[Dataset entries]
----

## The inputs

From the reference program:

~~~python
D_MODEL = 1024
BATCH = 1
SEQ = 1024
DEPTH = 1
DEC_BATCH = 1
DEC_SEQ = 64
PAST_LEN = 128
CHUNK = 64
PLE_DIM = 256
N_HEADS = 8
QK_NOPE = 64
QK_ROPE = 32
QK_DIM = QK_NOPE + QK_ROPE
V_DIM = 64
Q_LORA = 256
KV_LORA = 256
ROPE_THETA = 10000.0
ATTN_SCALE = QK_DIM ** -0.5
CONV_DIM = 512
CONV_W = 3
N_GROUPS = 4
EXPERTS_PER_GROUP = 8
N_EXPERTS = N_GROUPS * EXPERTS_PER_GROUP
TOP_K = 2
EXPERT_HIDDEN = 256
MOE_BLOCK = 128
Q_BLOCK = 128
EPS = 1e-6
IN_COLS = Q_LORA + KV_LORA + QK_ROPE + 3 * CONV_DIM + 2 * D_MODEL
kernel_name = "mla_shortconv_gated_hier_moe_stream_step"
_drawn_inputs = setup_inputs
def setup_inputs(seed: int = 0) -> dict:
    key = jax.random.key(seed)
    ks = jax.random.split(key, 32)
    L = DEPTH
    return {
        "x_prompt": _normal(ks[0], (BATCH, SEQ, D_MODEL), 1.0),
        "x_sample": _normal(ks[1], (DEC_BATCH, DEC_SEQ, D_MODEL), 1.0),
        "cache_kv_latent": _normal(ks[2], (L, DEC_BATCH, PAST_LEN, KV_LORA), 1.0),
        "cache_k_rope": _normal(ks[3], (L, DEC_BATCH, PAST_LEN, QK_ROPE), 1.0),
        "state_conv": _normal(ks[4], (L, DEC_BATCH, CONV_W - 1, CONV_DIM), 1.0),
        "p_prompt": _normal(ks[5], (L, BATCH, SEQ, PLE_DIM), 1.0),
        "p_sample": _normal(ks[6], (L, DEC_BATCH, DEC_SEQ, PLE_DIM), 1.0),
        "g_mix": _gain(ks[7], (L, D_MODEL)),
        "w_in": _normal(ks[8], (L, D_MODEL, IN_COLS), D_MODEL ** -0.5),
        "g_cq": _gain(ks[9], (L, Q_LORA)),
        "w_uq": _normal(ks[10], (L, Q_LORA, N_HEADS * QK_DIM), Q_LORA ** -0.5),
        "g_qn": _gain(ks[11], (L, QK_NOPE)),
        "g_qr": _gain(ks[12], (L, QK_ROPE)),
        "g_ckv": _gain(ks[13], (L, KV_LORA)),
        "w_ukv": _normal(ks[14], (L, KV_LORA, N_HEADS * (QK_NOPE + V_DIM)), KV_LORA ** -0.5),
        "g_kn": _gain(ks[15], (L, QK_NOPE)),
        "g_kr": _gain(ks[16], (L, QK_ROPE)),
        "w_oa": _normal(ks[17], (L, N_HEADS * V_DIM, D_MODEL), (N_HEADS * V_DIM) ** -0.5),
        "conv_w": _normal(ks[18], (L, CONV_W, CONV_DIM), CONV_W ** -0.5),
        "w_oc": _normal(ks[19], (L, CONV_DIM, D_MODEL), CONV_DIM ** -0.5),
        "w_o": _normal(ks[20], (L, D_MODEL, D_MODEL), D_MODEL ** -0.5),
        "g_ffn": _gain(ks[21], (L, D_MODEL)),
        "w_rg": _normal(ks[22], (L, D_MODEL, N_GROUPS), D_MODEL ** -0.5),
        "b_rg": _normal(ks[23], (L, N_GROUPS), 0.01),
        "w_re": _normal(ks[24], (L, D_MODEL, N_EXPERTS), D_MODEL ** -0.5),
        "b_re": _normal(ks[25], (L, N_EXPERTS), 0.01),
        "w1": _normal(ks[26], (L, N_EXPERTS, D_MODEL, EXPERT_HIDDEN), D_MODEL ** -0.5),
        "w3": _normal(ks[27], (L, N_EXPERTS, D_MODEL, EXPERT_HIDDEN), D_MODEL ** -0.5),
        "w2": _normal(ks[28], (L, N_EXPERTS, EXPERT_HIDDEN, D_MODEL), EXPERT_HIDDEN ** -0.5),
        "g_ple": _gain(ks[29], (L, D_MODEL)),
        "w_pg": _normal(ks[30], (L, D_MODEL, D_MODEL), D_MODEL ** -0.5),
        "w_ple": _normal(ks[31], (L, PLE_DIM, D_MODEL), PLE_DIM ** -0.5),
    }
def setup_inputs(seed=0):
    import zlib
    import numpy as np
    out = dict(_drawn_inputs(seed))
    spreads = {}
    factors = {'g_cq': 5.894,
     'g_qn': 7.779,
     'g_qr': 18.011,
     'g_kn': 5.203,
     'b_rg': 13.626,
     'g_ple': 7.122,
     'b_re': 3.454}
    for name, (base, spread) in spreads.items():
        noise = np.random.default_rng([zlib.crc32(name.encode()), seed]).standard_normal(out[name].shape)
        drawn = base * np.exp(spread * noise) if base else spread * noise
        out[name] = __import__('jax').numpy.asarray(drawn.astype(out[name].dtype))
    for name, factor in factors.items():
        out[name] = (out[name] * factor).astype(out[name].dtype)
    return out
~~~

----

### [Work task]
Please copy every line of the records above in which "astype" appears.

### [Written response]
        out[name] = __import__('jax').numpy.asarray(drawn.astype(out[name].dtype))
        out[name] = (out[name] * factor).astype(out[name].dtype)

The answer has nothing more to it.